> [EXERCISE DETAILS]: In your answer, give each entry again exactly as it appears.
* * *
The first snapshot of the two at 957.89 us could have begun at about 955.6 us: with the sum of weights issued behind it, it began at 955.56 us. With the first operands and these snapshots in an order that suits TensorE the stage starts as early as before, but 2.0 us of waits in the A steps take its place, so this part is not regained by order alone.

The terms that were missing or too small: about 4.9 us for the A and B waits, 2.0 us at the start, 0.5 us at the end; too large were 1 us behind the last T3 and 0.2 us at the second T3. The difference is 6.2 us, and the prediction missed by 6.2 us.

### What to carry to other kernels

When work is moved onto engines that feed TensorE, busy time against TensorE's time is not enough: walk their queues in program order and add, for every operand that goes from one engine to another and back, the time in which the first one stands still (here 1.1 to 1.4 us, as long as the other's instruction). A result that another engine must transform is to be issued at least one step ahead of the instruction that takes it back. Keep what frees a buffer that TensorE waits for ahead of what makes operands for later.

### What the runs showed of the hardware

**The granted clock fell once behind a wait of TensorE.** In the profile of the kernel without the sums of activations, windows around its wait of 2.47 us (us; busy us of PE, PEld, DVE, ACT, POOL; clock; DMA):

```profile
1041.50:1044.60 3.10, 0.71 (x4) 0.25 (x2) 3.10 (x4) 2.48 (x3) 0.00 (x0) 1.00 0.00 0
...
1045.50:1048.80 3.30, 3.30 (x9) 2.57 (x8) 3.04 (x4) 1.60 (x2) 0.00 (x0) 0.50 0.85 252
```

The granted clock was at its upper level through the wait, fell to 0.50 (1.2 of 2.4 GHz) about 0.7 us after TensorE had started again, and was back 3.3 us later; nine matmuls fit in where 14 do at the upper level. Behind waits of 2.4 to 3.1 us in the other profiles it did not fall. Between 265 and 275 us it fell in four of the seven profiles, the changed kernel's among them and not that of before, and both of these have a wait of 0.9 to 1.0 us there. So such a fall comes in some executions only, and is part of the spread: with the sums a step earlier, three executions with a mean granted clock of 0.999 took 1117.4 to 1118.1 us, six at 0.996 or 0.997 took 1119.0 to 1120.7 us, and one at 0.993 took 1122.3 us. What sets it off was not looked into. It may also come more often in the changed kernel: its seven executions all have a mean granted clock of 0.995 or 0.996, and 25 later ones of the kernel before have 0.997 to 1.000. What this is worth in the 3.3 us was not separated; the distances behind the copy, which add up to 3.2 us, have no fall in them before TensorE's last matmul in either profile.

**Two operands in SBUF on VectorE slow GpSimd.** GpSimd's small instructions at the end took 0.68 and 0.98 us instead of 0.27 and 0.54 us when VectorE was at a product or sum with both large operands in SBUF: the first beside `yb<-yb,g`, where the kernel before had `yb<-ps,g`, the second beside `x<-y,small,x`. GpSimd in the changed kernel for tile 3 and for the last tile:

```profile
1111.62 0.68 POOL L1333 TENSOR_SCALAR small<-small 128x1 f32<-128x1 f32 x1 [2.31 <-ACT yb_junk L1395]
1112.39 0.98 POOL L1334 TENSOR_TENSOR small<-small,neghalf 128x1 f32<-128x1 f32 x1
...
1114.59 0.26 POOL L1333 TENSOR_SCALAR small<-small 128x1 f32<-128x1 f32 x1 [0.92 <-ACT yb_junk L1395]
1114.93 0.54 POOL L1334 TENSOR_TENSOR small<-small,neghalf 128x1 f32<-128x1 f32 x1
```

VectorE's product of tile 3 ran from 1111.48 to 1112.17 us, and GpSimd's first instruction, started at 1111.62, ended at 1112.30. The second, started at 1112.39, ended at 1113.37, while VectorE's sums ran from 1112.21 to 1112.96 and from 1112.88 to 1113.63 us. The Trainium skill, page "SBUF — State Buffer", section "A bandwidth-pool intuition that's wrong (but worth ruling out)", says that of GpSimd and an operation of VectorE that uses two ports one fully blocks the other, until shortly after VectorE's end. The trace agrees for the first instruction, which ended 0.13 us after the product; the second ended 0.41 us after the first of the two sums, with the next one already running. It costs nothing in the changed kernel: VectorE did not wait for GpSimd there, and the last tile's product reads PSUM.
* * *
> [REPLY TO THE EXERCISE]:
The first snapshot of the two at 957.89 us could have begun at about 955.6 us: with the sum of weights issued behind it, it began at 955.56 us. With the first operands and these snapshots in an order that suits TensorE the stage starts as early as before, but 2.0 us of waits in the A steps take its place, so this part is not regained by order alone.

The terms that were missing or too small: about 4.9 us for the A and B waits, 2.0 us at the start, 0.5 us at the end; too large were 1 us behind the last T3 and 0.2 us at the second T3. The difference is 6.2 us, and the prediction missed by 6.2 us.

### What to carry to other kernels

When work is moved onto engines that feed TensorE, busy time against TensorE's time is not enough: walk their queues in program order and add, for every operand that goes from one engine to another and back, the time in which the first one stands still (here 1.1 to 1.4 us, as long as the other's instruction). A result that another engine must transform is to be issued at least one step ahead of the instruction that takes it back. Keep what frees a buffer that TensorE waits for ahead of what makes operands for later.

### What the runs showed of the hardware

**The granted clock fell once behind a wait of TensorE.** In the profile of the kernel without the sums of activations, windows around its wait of 2.47 us (us; busy us of PE, PEld, DVE, ACT, POOL; clock; DMA):

```profile
1041.50:1044.60 3.10, 0.71 (x4) 0.25 (x2) 3.10 (x4) 2.48 (x3) 0.00 (x0) 1.00 0.00 0
...
1045.50:1048.80 3.30, 3.30 (x9) 2.57 (x8) 3.04 (x4) 1.60 (x2) 0.00 (x0) 0.50 0.85 252
```

The granted clock was at its upper level through the wait, fell to 0.50 (1.2 of 2.4 GHz) about 0.7 us after TensorE had started again, and was back 3.3 us later; nine matmuls fit in where 14 do at the upper level. Behind waits of 2.4 to 3.1 us in the other profiles it did not fall. Between 265 and 275 us it fell in four of the seven profiles, the changed kernel's among them and not that of before, and both of these have a wait of 0.9 to 1.0 us there. So such a fall comes in some executions only, and is part of the spread: with the sums a step earlier, three executions with a mean granted clock of 0.999 took 1117.4 to 1118.1 us, six at 0.996 or 0.997 took 1119.0 to 1120.7 us, and one at 0.993 took 1122.3 us. What sets it off was not looked into. It may also come more often in the changed kernel: its seven executions all have a mean granted clock of 0.995 or 0.996, and 25 later ones of the kernel before have 0.997 to 1.000. What this is worth in the 3.3 us was not separated; the distances behind the copy, which add up to 3.2 us, have no fall in them before TensorE's last matmul in either profile.

**Two operands in SBUF on VectorE slow GpSimd.** GpSimd's small instructions at the end took 0.68 and 0.98 us instead of 0.27 and 0.54 us when VectorE was at a product or sum with both large operands in SBUF: the first beside `yb<-yb,g`, where the kernel before had `yb<-ps,g`, the second beside `x<-y,small,x`. GpSimd in the changed kernel for tile 3 and for the last tile:

```profile
1111.62 0.68 POOL L1333 TENSOR_SCALAR small<-small 128x1 f32<-128x1 f32 x1 [2.31 <-ACT yb_junk L1395]
1112.39 0.98 POOL L1334 TENSOR_TENSOR small<-small,neghalf 128x1 f32<-128x1 f32 x1
...
1114.59 0.26 POOL L1333 TENSOR_SCALAR small<-small 128x1 f32<-128x1 f32 x1 [0.92 <-ACT yb_junk L1395]
1114.93 0.54 POOL L1334 TENSOR_TENSOR small<-small,neghalf 128x1 f32<-128x1 f32 x1
```

VectorE's product of tile 3 ran from 1111.48 to 1112.17 us, and GpSimd's first instruction, started at 1111.62, ended at 1112.30. The second, started at 1112.39, ended at 1113.37, while VectorE's sums ran from 1112.21 to 1112.96 and from 1112.88 to 1113.63 us. The Trainium skill, page "SBUF — State Buffer", section "A bandwidth-pool intuition that's wrong (but worth ruling out)", says that of GpSimd and an operation of VectorE that uses two ports one fully blocks the other, until shortly after VectorE's end. The trace agrees for the first instruction, which ended 0.13 us after the product; the second ended 0.41 us after the first of the two sums, with the next one already running. It costs nothing in the changed kernel: VectorE did not wait for GpSimd there, and the last tile's product reads PSUM.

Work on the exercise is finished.